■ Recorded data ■
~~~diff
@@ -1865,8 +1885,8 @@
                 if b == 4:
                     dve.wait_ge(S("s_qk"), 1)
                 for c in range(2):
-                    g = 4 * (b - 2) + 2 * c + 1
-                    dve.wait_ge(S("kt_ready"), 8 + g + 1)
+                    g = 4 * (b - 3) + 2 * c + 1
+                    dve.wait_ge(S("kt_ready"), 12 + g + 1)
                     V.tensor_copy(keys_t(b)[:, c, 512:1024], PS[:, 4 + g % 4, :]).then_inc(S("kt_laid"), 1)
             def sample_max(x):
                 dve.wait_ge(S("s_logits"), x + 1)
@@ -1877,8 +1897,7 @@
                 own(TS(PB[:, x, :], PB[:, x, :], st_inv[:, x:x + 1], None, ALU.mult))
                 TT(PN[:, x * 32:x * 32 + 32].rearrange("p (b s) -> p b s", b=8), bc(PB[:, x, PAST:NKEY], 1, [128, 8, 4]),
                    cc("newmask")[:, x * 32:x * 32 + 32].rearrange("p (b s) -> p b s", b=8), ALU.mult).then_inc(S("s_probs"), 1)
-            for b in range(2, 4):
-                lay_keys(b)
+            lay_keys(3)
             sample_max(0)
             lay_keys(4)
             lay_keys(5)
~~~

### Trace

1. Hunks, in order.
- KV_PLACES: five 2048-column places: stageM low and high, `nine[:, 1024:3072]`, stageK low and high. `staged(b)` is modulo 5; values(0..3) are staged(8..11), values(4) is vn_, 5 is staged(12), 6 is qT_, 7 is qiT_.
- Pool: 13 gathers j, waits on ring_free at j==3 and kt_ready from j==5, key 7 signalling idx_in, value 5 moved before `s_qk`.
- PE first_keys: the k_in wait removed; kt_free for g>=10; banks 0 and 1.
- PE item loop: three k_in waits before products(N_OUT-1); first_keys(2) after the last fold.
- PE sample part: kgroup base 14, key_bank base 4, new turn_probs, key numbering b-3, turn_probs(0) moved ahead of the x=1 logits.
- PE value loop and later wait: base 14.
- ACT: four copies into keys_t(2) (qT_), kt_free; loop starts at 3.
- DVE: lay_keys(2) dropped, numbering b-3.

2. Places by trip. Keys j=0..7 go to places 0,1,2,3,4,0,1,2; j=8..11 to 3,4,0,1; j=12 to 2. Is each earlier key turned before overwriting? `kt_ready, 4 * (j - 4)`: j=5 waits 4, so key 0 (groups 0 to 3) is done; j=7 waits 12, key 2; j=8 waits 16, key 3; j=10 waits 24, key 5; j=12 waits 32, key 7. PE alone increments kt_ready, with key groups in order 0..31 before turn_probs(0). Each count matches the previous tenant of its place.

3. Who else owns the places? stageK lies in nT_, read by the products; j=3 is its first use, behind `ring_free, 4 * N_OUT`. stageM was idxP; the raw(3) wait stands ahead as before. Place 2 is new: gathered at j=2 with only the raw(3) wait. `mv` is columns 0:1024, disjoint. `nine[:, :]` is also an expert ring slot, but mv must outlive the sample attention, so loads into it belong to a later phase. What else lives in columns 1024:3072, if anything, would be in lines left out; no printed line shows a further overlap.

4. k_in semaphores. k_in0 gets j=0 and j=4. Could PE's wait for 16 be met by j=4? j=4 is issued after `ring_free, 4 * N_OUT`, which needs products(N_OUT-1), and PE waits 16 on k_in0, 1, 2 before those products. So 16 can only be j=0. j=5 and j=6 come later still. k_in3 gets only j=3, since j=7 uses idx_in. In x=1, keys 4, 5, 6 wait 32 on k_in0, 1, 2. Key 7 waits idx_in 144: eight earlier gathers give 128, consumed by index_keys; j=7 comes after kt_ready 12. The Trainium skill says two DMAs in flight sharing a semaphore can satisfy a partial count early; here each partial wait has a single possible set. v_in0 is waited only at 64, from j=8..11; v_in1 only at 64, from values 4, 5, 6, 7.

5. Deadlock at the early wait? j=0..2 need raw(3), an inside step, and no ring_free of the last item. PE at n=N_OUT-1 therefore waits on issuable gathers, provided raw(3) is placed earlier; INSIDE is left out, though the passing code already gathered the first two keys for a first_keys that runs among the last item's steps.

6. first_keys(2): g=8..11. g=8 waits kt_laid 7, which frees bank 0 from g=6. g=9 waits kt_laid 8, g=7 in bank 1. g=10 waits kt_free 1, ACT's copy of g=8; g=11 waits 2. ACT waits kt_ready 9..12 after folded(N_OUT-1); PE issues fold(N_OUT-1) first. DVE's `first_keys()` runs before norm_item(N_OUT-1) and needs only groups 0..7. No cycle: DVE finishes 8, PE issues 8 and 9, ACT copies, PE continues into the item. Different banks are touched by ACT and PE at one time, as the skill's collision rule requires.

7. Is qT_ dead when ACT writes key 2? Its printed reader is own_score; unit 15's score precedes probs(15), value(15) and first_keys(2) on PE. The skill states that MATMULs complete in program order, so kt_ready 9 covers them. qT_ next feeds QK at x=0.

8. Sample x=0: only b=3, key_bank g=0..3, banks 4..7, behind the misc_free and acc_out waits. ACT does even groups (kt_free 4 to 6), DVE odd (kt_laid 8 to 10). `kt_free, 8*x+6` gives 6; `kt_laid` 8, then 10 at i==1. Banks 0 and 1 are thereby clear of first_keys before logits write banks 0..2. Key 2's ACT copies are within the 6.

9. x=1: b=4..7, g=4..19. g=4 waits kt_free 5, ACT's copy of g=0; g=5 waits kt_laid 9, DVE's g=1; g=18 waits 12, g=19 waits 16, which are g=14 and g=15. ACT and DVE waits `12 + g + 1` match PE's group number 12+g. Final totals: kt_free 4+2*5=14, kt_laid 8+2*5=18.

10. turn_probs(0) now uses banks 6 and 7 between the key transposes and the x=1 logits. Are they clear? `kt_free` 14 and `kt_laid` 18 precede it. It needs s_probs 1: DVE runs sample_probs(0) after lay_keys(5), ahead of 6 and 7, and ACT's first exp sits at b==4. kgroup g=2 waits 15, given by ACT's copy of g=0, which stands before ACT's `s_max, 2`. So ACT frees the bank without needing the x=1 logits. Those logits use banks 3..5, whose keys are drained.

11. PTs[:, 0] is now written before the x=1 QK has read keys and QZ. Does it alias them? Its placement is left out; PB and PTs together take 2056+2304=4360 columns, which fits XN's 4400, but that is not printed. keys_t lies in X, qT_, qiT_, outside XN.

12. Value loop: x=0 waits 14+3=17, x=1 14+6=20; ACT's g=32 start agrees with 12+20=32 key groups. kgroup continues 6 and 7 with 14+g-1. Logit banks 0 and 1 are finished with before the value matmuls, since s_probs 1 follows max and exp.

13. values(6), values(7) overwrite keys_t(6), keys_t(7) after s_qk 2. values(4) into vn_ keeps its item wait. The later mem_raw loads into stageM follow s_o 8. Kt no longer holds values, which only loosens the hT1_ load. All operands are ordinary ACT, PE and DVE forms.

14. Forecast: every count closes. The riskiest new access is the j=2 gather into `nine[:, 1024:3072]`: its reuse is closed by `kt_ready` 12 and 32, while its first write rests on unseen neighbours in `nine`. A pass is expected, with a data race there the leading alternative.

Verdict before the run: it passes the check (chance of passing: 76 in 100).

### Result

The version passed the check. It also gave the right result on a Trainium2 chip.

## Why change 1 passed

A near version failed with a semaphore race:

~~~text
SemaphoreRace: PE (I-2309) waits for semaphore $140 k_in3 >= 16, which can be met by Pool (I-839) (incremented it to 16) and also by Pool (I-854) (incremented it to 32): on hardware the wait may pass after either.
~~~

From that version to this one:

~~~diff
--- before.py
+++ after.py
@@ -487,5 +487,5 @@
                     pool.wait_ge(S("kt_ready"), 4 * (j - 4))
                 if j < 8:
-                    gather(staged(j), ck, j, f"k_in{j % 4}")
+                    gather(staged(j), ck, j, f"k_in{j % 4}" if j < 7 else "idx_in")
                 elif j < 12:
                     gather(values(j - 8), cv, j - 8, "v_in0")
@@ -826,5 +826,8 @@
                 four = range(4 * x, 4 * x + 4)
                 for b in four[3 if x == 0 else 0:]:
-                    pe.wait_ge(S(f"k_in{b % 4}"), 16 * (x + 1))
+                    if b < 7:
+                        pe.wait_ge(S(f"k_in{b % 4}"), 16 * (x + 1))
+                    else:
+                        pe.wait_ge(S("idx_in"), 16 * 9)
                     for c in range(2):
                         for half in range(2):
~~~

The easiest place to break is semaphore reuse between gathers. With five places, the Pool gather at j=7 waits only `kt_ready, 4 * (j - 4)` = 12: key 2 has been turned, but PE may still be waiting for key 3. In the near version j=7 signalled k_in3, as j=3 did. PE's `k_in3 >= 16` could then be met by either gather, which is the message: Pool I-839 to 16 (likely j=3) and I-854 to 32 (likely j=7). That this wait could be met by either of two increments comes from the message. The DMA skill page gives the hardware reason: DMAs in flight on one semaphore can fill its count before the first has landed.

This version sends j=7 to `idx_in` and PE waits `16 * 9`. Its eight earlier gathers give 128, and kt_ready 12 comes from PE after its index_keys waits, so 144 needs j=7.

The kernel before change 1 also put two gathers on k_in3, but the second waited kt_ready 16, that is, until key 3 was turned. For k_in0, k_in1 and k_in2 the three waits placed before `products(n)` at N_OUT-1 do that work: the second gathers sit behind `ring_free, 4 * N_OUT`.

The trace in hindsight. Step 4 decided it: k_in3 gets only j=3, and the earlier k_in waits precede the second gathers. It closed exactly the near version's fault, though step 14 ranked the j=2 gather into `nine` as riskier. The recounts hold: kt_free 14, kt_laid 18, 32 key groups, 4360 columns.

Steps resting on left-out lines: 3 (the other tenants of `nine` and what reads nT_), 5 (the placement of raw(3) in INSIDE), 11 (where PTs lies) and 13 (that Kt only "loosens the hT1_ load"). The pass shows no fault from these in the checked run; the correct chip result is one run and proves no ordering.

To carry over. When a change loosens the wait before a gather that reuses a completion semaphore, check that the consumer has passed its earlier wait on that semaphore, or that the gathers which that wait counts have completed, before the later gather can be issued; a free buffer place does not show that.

--

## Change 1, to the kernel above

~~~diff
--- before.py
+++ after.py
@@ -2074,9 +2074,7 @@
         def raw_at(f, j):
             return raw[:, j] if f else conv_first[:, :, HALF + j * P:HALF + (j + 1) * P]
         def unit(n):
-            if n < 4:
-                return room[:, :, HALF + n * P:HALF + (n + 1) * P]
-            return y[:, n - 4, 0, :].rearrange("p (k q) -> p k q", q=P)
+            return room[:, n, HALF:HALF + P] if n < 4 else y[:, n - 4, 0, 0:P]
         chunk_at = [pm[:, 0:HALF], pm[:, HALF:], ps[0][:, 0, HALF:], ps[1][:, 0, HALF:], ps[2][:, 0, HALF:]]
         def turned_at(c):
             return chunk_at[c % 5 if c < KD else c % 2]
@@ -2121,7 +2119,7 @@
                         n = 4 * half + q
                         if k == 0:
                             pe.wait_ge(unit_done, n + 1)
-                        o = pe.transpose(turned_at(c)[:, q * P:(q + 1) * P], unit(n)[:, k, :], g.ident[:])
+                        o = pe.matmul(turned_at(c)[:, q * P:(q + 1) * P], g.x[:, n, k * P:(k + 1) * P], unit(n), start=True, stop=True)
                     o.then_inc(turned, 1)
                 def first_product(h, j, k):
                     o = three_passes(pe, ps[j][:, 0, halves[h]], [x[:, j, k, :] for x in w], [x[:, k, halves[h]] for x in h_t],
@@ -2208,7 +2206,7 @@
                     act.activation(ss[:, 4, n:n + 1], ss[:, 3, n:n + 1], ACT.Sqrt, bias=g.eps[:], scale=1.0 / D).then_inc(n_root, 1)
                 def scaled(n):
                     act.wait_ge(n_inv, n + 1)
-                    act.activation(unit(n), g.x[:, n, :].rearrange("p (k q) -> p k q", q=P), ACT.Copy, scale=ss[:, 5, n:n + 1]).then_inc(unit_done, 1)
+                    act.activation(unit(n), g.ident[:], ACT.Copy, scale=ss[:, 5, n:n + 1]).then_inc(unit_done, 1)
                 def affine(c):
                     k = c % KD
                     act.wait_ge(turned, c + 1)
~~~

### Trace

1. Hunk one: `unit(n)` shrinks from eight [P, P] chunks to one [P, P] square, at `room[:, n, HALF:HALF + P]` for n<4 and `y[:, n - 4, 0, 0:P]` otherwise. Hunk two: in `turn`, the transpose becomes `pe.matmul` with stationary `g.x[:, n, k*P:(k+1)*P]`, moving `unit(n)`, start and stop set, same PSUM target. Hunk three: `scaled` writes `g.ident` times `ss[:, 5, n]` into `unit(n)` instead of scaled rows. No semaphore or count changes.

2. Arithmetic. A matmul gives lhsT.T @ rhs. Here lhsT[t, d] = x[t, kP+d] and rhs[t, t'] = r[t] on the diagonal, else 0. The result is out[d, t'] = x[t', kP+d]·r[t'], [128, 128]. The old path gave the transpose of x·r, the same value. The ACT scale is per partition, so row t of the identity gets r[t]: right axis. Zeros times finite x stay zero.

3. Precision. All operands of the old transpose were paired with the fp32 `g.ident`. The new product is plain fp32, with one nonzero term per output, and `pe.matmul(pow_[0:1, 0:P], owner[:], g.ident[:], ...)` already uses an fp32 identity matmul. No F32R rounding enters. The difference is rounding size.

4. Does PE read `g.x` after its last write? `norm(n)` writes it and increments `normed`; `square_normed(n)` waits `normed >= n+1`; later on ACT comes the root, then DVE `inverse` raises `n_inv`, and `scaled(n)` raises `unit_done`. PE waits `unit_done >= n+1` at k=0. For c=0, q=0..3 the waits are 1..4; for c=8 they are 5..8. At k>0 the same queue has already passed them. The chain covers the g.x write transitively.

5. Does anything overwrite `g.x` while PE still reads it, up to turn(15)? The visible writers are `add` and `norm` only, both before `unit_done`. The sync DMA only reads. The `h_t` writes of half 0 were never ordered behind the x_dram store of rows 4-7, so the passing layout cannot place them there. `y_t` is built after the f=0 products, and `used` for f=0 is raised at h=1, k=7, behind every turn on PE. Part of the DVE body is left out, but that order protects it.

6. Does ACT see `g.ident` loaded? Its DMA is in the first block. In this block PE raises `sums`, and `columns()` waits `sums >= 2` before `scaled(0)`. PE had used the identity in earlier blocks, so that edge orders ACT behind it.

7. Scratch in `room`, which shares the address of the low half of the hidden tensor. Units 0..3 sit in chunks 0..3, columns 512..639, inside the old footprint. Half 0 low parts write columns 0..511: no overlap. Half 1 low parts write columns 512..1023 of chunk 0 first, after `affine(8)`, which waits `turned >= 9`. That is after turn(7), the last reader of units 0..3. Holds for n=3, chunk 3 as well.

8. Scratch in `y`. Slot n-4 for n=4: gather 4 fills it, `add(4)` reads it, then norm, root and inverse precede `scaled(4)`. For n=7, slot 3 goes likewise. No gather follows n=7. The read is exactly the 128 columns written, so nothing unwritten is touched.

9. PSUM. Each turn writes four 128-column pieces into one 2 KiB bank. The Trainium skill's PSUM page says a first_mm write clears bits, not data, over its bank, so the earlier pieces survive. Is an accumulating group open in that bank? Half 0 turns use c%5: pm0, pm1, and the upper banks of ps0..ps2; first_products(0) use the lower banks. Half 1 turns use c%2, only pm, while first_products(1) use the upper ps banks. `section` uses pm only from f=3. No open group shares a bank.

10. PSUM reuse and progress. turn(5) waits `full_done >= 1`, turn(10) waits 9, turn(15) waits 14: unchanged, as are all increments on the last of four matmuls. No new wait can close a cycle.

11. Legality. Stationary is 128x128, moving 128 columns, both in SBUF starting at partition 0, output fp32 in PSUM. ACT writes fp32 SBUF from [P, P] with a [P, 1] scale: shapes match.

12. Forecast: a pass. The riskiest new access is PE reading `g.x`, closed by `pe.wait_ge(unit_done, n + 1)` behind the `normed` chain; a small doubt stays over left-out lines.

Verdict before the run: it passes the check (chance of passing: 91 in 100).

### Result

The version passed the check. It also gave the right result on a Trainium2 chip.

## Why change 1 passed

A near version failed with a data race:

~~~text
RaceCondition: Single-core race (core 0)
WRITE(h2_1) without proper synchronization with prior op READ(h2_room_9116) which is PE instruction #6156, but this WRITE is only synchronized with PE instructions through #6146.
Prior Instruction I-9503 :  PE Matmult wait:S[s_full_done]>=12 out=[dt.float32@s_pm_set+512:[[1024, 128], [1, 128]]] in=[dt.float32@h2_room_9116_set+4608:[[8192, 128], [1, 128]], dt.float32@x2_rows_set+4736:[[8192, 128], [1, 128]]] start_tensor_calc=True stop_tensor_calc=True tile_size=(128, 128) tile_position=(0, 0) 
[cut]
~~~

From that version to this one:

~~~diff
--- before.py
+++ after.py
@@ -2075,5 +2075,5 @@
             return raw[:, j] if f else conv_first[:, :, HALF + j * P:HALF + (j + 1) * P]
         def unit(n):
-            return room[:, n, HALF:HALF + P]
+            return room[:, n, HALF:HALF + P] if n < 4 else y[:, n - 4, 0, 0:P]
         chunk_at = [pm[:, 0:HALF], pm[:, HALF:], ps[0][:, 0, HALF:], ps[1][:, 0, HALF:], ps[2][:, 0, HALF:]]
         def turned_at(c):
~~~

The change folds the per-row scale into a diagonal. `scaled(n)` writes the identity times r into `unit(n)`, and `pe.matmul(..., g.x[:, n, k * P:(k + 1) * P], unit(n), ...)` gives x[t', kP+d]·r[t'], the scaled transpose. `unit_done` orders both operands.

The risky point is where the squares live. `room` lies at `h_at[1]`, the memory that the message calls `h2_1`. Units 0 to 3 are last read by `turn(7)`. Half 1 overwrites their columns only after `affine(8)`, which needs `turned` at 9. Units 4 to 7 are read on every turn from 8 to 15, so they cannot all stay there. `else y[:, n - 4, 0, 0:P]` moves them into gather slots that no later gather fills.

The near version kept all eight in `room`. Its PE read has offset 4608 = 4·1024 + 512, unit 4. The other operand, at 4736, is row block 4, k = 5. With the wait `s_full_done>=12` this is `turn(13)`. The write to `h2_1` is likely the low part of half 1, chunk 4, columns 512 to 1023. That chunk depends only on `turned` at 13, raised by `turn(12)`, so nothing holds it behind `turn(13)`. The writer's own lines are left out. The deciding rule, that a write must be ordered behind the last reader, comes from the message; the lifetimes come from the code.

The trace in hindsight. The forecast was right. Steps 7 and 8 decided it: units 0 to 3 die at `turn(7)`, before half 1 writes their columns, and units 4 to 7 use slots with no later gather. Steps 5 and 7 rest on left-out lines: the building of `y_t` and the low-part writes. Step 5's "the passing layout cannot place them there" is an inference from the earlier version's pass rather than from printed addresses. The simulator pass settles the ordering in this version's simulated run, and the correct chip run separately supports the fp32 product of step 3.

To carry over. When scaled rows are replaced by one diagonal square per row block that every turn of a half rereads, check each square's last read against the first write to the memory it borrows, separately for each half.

■ Exercise details ■
Of the entries above, transcribe exactly those lines that fall between the line containing "11. PTs[:, 0]" and the line containing "13. values(6), values(7)", together with those two lines.

■ Task solution ■
11. PTs[:, 0] is now written before the x=1 QK has read keys and QZ. Does it alias them? Its placement is left out; PB and PTs together take 2056+2304=4360 columns, which fits XN's 4400, but that is not printed. keys_t lies in X, qT_, qiT_, outside XN.

12. Value loop: x=0 waits 14+3=17, x=1 14+6=20; ACT's g=32 start agrees with 12+20=32 key groups. kgroup continues 6 and 7 with 14+g-1. Logit banks 0 and 1 are finished with before the value matmuls, since s_probs 1 follows max and exp.

13. values(6), values(7) overwrite keys_t(6), keys_t(7) after s_qk 2. values(4) into vn_ keeps its item wait. The later mem_raw loads into stageM follow s_o 8. Kt no longer holds values, which only loosens the hT1_ load. All operands are ordinary ACT, PE and DVE forms.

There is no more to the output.